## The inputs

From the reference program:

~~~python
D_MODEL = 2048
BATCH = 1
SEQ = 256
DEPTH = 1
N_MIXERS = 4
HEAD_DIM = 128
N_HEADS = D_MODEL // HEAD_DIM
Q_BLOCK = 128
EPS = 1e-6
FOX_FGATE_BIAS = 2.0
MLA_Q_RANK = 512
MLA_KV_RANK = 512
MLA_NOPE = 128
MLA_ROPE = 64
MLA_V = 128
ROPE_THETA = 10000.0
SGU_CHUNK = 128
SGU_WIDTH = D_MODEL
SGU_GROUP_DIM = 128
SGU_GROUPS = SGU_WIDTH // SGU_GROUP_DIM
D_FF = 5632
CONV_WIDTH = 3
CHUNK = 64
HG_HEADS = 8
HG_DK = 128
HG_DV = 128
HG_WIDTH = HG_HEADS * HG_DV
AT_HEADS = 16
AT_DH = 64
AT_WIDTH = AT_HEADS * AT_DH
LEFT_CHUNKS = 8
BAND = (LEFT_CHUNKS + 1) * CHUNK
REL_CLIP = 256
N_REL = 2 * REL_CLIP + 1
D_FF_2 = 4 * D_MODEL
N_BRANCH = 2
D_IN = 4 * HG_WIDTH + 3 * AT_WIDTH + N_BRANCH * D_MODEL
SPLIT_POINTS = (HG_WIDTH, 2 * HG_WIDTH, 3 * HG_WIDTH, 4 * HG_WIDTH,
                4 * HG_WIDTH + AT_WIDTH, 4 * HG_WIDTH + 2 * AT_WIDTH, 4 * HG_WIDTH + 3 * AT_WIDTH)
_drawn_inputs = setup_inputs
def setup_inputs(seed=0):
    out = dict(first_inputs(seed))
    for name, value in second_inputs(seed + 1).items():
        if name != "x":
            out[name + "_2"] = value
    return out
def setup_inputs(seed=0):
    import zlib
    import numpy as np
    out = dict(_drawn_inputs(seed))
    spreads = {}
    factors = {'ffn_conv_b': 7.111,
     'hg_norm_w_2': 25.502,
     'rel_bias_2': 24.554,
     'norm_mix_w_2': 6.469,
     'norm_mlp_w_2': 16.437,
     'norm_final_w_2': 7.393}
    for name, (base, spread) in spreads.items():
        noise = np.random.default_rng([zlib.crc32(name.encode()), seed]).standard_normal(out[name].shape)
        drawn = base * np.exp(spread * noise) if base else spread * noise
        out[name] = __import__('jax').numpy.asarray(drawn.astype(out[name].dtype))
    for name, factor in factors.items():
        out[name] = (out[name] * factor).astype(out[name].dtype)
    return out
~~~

Work instruction: Write out the entire listing exactly.

Answer section:
## The inputs

From the reference program:

~~~python
D_MODEL = 2048
BATCH = 1
SEQ = 256
DEPTH = 1
N_MIXERS = 4
HEAD_DIM = 128
N_HEADS = D_MODEL // HEAD_DIM
Q_BLOCK = 128
EPS = 1e-6
FOX_FGATE_BIAS = 2.0
MLA_Q_RANK = 512
MLA_KV_RANK = 512
MLA_NOPE = 128
MLA_ROPE = 64
MLA_V = 128
ROPE_THETA = 10000.0
SGU_CHUNK = 128
SGU_WIDTH = D_MODEL
SGU_GROUP_DIM = 128
SGU_GROUPS = SGU_WIDTH // SGU_GROUP_DIM
D_FF = 5632
CONV_WIDTH = 3
CHUNK = 64
HG_HEADS = 8
HG_DK = 128
HG_DV = 128
HG_WIDTH = HG_HEADS * HG_DV
AT_HEADS = 16
AT_DH = 64
AT_WIDTH = AT_HEADS * AT_DH
LEFT_CHUNKS = 8
BAND = (LEFT_CHUNKS + 1) * CHUNK
REL_CLIP = 256
N_REL = 2 * REL_CLIP + 1
D_FF_2 = 4 * D_MODEL
N_BRANCH = 2
D_IN = 4 * HG_WIDTH + 3 * AT_WIDTH + N_BRANCH * D_MODEL
SPLIT_POINTS = (HG_WIDTH, 2 * HG_WIDTH, 3 * HG_WIDTH, 4 * HG_WIDTH,
                4 * HG_WIDTH + AT_WIDTH, 4 * HG_WIDTH + 2 * AT_WIDTH, 4 * HG_WIDTH + 3 * AT_WIDTH)
_drawn_inputs = setup_inputs
def setup_inputs(seed=0):
    out = dict(first_inputs(seed))
    for name, value in second_inputs(seed + 1).items():
        if name != "x":
            out[name + "_2"] = value
    return out
def setup_inputs(seed=0):
    import zlib
    import numpy as np
    out = dict(_drawn_inputs(seed))
    spreads = {}
    factors = {'ffn_conv_b': 7.111,
     'hg_norm_w_2': 25.502,
     'rel_bias_2': 24.554,
     'norm_mix_w_2': 6.469,
     'norm_mlp_w_2': 16.437,
     'norm_final_w_2': 7.393}
    for name, (base, spread) in spreads.items():
        noise = np.random.default_rng([zlib.crc32(name.encode()), seed]).standard_normal(out[name].shape)
        drawn = base * np.exp(spread * noise) if base else spread * noise
        out[name] = __import__('jax').numpy.asarray(drawn.astype(out[name].dtype))
    for name, factor in factors.items():
        out[name] = (out[name] * factor).astype(out[name].dtype)
    return out
~~~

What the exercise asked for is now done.